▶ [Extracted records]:
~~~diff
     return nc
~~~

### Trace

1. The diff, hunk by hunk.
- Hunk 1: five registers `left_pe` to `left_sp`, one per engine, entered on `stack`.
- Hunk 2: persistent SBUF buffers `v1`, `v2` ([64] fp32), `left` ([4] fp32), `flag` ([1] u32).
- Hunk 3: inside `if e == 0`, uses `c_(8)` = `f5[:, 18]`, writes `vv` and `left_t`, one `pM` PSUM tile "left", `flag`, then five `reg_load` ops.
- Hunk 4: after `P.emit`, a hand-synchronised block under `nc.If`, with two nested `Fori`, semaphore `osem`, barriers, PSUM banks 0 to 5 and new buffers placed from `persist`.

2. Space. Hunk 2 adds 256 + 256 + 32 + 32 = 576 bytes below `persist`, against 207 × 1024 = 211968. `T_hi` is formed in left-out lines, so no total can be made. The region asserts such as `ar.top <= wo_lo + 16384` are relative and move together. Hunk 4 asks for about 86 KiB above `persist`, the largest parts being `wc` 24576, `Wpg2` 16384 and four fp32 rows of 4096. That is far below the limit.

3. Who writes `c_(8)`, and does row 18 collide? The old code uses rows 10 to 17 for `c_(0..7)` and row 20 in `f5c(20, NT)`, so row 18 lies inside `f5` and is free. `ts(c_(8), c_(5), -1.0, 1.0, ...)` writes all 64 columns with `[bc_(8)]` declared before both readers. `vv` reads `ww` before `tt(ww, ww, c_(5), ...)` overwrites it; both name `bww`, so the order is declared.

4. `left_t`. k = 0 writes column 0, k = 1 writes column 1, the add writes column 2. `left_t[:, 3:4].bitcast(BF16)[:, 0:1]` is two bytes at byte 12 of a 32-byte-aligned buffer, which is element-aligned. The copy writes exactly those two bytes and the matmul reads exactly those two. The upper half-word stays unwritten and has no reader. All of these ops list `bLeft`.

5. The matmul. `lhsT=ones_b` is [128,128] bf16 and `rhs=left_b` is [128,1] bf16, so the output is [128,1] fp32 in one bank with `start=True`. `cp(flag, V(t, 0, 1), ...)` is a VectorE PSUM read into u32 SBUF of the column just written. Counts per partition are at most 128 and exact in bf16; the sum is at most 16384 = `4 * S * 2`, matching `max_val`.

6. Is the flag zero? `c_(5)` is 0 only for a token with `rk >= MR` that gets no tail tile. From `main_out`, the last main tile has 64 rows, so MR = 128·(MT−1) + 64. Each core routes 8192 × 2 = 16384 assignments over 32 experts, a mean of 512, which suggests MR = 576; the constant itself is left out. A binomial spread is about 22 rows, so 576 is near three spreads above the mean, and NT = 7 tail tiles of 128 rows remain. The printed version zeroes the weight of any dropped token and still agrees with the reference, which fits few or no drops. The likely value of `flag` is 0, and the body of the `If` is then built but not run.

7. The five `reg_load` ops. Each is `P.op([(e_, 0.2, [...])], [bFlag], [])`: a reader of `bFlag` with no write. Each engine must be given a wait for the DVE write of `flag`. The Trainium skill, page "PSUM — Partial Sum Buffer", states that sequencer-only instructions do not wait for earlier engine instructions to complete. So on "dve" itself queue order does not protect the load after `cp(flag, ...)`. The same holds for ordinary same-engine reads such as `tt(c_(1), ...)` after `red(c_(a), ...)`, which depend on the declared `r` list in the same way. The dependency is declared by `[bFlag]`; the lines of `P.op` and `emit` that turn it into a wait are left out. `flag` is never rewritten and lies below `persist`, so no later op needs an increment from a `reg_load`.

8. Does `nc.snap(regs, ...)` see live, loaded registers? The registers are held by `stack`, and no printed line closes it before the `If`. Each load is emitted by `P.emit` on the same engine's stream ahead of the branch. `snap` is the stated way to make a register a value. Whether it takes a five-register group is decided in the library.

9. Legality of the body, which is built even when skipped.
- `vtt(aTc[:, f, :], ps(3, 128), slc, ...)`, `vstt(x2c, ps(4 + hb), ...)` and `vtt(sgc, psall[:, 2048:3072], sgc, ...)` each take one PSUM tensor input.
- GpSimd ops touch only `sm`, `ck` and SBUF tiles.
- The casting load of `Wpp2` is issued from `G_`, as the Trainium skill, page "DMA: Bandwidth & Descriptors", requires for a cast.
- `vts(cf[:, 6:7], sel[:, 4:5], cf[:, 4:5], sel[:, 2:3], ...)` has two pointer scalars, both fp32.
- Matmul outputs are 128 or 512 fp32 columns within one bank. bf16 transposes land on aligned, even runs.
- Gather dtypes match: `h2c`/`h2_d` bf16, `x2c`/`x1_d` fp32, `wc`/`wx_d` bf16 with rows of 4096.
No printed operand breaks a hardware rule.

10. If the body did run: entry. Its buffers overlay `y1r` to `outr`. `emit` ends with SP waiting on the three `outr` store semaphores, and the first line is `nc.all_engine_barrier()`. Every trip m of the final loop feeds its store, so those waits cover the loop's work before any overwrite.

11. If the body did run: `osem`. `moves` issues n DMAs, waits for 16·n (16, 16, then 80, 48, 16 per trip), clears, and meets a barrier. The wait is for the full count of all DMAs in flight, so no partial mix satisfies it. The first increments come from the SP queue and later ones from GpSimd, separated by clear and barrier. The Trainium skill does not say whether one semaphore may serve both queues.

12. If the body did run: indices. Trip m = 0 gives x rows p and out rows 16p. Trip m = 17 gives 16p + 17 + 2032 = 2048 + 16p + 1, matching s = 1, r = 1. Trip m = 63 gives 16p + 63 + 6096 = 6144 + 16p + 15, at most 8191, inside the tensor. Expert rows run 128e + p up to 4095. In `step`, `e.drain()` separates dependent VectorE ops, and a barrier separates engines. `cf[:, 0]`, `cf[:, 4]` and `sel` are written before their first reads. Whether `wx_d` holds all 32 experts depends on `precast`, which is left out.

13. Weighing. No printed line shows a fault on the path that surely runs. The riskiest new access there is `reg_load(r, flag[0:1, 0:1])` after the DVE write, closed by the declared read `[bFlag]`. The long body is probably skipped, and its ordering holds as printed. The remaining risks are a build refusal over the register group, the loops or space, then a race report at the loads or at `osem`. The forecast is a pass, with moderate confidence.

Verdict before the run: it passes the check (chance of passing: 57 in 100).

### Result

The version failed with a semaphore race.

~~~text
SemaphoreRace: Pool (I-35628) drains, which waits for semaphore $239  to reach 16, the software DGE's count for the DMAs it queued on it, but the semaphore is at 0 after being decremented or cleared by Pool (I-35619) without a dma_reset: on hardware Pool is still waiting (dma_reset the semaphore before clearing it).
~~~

▶ [Work to complete]: Tell how many lines above hold "those", nothing more.

▶ [Response to this task]: 2